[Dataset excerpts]
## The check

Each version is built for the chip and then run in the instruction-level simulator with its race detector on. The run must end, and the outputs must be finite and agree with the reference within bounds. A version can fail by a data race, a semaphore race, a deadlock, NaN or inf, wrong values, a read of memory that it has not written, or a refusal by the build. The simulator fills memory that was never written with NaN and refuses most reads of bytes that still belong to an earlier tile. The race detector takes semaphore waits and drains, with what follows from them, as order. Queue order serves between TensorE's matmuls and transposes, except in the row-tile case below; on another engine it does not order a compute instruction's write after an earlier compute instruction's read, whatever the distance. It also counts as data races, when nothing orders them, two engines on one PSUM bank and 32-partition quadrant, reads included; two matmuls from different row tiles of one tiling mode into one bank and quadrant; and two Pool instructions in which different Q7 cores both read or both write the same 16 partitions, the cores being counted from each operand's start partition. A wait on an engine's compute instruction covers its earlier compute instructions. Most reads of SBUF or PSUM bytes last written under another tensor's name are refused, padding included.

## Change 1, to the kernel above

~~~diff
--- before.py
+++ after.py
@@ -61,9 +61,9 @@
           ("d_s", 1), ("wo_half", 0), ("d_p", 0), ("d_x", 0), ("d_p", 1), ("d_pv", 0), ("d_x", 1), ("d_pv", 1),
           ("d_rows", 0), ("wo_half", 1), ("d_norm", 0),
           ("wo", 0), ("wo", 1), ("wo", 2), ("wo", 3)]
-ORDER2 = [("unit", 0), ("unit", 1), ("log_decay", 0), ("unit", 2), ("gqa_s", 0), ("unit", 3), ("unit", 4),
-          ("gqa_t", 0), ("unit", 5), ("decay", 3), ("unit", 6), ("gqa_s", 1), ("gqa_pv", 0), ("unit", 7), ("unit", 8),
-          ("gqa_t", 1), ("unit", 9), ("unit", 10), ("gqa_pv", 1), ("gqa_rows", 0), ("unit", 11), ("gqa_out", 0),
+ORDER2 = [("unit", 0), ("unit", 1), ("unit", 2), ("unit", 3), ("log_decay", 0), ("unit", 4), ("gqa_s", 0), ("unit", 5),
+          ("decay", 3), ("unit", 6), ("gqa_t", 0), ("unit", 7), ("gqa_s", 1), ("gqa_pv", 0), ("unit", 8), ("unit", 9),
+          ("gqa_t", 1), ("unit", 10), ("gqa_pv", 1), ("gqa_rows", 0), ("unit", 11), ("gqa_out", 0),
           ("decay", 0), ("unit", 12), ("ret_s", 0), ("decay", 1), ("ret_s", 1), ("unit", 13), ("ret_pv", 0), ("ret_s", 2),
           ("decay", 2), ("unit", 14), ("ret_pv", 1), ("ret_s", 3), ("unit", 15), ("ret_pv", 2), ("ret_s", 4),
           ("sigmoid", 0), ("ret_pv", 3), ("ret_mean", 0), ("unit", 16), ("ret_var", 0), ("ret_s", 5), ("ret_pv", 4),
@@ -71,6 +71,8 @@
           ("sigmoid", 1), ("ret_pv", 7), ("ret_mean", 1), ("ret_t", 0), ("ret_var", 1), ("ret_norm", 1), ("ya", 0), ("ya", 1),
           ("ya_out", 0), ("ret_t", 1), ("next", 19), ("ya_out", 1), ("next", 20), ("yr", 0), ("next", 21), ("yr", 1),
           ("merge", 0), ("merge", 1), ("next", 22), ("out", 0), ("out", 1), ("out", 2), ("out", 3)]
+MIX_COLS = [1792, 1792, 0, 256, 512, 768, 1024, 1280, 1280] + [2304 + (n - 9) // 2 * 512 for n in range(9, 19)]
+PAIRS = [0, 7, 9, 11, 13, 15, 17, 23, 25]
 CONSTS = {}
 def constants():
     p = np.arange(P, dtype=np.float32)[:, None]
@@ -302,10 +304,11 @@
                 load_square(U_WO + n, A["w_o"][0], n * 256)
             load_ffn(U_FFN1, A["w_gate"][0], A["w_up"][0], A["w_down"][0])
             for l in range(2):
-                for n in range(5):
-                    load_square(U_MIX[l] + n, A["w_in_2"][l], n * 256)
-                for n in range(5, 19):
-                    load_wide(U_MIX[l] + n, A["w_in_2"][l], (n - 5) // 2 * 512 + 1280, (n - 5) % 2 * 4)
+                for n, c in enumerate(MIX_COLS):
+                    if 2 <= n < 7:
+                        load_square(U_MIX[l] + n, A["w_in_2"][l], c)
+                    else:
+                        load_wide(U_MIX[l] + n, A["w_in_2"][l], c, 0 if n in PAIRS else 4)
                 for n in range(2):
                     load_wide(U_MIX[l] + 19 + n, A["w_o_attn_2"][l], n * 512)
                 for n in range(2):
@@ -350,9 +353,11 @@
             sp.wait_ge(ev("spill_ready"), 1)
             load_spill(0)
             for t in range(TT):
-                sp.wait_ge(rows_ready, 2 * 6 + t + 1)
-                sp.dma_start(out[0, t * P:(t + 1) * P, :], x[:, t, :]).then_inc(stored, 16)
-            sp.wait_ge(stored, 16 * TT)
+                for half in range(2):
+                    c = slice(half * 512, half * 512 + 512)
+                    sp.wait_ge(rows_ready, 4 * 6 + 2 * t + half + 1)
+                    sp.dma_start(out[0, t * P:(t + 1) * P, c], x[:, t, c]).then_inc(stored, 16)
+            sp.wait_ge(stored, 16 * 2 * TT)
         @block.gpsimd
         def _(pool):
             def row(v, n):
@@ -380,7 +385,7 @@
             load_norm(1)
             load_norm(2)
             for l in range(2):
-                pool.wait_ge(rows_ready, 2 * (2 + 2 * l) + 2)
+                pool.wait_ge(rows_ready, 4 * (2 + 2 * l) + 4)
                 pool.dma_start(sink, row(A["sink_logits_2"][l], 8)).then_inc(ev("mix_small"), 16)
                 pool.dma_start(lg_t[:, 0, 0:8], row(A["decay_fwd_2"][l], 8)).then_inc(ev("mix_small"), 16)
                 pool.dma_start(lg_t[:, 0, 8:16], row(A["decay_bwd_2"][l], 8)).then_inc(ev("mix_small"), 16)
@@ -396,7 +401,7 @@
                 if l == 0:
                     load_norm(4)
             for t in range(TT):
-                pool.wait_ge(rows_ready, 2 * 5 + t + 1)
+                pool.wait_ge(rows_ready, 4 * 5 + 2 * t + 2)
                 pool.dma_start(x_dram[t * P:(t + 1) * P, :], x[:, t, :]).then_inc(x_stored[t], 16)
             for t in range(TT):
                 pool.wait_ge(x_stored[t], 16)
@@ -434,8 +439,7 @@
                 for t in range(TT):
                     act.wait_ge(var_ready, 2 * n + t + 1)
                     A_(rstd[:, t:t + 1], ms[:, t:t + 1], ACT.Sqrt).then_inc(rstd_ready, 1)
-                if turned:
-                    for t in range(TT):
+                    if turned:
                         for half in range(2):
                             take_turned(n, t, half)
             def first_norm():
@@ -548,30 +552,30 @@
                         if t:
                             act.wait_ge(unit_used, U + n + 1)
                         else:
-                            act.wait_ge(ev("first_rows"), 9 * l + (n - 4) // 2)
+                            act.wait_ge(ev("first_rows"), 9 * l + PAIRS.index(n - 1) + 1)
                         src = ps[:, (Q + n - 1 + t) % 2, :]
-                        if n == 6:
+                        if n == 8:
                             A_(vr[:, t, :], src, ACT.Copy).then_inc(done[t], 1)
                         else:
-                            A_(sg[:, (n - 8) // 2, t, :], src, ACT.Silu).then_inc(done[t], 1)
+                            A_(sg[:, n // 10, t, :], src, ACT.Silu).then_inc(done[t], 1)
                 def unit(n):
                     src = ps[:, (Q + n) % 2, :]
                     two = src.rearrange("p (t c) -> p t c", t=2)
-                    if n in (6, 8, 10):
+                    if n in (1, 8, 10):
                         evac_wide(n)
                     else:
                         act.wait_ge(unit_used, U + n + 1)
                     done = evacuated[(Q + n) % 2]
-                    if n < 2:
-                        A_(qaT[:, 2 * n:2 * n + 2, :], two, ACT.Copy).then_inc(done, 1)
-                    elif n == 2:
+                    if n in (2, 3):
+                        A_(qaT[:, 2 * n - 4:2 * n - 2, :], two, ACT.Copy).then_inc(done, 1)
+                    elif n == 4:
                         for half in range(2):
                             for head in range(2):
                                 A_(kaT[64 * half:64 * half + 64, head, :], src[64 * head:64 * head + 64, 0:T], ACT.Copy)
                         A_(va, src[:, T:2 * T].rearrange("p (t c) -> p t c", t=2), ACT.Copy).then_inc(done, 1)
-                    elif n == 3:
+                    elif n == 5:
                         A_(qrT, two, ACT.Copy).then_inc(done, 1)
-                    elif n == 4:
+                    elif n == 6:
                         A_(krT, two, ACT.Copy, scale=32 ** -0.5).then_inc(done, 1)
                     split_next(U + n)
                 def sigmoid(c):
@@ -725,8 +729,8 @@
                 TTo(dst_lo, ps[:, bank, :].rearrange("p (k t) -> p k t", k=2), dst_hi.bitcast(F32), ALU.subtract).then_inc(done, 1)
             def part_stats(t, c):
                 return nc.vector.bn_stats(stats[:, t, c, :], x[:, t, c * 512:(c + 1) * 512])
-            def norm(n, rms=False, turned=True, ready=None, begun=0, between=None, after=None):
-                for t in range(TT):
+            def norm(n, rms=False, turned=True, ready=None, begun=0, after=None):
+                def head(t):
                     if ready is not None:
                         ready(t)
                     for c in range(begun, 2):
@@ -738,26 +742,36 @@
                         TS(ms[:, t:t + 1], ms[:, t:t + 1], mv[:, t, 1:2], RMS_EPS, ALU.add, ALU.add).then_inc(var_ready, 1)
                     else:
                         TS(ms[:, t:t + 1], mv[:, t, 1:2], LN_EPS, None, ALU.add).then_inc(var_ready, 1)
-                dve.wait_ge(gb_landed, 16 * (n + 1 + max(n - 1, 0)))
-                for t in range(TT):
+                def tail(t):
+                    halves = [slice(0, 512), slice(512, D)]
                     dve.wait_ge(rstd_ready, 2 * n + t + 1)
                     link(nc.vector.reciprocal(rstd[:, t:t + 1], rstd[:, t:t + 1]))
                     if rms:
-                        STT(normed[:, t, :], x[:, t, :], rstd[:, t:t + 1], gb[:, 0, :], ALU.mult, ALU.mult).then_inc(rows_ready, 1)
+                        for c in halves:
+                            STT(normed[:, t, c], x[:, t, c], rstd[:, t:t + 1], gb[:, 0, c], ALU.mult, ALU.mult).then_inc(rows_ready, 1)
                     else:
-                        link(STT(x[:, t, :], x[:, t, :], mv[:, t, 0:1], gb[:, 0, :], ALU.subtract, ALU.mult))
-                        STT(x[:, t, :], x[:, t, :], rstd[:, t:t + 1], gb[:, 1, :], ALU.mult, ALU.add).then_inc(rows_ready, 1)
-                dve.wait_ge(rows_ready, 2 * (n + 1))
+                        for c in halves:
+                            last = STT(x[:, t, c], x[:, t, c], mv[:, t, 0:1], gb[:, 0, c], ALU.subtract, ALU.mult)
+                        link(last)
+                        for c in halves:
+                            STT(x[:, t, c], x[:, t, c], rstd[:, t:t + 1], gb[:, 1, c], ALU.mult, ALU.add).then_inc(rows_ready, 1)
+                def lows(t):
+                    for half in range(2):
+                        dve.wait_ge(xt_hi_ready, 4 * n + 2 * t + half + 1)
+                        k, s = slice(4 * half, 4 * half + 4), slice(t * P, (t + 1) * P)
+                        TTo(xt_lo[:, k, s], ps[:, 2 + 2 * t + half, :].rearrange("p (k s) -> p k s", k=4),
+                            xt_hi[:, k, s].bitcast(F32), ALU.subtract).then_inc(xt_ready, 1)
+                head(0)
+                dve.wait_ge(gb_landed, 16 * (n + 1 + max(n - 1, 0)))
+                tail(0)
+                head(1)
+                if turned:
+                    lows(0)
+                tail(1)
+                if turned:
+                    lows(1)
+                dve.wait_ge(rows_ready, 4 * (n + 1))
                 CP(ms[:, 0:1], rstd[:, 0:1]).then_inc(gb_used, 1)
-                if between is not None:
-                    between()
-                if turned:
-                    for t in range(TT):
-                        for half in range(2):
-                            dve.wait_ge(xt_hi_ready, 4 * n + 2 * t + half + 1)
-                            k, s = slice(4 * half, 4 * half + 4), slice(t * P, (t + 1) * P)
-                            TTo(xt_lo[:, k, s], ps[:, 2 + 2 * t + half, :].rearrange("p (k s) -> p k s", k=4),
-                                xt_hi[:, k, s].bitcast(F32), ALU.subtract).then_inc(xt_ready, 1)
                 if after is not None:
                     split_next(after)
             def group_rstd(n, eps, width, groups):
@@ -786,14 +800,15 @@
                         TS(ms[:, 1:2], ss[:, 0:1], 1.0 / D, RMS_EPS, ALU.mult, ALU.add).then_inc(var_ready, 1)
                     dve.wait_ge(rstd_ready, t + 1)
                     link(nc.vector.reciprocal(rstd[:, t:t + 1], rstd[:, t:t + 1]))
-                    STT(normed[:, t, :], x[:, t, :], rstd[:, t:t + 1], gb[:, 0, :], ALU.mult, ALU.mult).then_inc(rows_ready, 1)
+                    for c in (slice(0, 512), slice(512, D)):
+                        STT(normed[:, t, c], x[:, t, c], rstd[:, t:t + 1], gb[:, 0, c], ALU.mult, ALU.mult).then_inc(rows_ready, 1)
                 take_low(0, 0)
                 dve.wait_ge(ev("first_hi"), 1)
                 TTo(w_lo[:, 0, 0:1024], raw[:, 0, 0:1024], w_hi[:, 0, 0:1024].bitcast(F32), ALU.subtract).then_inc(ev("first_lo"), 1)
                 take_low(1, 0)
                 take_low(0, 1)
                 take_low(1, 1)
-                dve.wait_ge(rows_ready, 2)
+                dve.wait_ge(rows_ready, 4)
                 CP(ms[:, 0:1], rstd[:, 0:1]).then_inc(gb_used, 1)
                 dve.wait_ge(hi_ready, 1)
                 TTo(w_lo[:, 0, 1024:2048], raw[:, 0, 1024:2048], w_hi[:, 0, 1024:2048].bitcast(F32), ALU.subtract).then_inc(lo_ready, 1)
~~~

* [WORK TASK] For the records given here, say how many lines hold the string "False", with no further words.

* [PROBLEM SOLUTION] 2